[Recorded data]
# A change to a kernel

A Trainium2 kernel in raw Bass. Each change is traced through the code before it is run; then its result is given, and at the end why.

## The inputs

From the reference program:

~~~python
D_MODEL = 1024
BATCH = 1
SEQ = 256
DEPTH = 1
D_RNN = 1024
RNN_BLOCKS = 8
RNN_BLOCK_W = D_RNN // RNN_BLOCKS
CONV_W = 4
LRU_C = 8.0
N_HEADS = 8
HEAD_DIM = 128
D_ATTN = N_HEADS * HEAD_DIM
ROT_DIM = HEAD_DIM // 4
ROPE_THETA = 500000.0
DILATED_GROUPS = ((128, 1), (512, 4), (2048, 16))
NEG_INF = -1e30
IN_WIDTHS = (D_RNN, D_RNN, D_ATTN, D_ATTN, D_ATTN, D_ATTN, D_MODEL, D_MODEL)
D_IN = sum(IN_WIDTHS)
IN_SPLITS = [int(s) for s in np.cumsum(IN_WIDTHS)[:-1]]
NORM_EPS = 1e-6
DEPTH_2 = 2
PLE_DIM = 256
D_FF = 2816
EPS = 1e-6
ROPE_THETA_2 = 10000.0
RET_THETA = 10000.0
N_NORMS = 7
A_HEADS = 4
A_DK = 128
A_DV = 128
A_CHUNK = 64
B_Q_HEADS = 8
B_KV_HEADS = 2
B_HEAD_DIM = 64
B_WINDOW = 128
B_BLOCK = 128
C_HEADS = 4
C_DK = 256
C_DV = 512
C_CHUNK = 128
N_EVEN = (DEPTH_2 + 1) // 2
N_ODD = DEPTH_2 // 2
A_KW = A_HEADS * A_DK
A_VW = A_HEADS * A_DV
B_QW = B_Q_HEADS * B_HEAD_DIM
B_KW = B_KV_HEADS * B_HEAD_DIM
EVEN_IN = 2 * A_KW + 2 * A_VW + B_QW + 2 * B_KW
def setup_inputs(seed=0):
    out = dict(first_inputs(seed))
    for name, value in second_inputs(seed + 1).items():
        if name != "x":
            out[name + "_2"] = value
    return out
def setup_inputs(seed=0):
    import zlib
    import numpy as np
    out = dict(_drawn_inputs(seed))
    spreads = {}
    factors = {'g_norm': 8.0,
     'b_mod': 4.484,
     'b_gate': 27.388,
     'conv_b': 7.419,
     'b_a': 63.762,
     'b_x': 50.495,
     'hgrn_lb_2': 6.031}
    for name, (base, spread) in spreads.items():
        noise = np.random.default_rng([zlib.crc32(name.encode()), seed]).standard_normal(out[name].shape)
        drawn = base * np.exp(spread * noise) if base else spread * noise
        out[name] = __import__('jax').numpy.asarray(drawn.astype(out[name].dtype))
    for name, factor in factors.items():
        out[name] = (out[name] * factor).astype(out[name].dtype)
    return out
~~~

### Goal of the exercise:
Among the lines above, find those with the word "kernel". Copy them.

### Solution below:
# A change to a kernel
A Trainium2 kernel in raw Bass. Each change is traced through the code before it is run; then its result is given, and at the end why.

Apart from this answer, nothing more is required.